(Exercise details)
Provide only the number of lines in the data below that contain the word "else".

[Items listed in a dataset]
>>>

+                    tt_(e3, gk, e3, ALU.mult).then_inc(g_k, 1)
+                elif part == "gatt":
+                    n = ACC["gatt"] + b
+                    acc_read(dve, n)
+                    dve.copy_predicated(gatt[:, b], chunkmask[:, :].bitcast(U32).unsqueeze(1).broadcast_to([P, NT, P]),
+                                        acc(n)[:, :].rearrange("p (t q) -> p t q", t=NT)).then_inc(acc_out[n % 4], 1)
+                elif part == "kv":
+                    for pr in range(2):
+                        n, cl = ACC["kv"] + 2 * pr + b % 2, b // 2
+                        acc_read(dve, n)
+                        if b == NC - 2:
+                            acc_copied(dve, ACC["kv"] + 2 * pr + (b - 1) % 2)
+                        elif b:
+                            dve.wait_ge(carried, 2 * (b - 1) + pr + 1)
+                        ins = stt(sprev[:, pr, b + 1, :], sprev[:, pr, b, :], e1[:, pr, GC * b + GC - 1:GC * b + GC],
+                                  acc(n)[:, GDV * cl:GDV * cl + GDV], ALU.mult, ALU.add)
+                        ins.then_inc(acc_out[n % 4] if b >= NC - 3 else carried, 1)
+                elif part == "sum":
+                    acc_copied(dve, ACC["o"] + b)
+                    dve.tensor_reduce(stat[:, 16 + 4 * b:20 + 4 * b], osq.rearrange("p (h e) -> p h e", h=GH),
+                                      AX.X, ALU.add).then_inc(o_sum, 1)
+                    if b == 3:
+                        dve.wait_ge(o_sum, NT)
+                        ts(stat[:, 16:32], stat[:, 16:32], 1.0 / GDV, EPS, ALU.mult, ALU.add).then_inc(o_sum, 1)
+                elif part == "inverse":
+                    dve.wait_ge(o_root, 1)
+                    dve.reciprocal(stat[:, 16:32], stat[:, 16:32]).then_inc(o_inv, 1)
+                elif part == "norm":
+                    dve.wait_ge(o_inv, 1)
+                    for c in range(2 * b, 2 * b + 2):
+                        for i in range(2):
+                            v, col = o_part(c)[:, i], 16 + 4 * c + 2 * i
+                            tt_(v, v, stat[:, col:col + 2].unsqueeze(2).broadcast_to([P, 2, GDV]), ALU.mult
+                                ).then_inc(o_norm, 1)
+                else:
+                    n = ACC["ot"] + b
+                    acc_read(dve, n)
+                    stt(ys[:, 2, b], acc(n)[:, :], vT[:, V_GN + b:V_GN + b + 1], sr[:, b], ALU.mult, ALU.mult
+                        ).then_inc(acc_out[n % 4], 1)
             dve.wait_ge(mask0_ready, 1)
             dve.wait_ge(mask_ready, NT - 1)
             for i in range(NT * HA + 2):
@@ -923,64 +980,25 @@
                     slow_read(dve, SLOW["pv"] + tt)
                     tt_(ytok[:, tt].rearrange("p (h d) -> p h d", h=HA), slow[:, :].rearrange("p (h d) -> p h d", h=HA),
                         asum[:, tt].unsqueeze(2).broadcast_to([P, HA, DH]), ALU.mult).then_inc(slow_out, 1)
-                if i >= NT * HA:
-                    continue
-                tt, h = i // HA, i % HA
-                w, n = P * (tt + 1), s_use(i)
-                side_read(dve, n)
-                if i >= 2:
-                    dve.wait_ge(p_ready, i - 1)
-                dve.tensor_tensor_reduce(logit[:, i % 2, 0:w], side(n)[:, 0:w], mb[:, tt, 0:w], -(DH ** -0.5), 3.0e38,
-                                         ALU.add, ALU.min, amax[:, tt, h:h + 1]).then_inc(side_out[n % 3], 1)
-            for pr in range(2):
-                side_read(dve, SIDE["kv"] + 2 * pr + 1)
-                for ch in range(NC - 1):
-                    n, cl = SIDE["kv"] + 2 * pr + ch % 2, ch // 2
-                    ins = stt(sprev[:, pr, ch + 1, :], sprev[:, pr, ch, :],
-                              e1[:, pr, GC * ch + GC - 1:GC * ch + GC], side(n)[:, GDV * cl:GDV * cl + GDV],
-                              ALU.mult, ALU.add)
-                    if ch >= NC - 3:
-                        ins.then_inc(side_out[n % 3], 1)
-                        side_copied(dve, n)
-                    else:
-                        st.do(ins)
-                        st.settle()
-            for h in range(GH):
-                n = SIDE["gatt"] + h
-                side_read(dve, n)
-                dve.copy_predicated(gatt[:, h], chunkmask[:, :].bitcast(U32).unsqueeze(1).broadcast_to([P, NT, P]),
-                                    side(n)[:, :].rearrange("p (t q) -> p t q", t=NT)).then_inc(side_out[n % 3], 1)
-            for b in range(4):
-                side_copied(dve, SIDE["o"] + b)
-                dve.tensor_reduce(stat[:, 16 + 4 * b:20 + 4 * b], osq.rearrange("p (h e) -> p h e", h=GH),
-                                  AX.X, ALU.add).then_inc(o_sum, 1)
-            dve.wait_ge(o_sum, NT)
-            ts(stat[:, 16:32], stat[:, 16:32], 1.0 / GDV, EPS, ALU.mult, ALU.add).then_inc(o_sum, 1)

<<<

(Task output)
3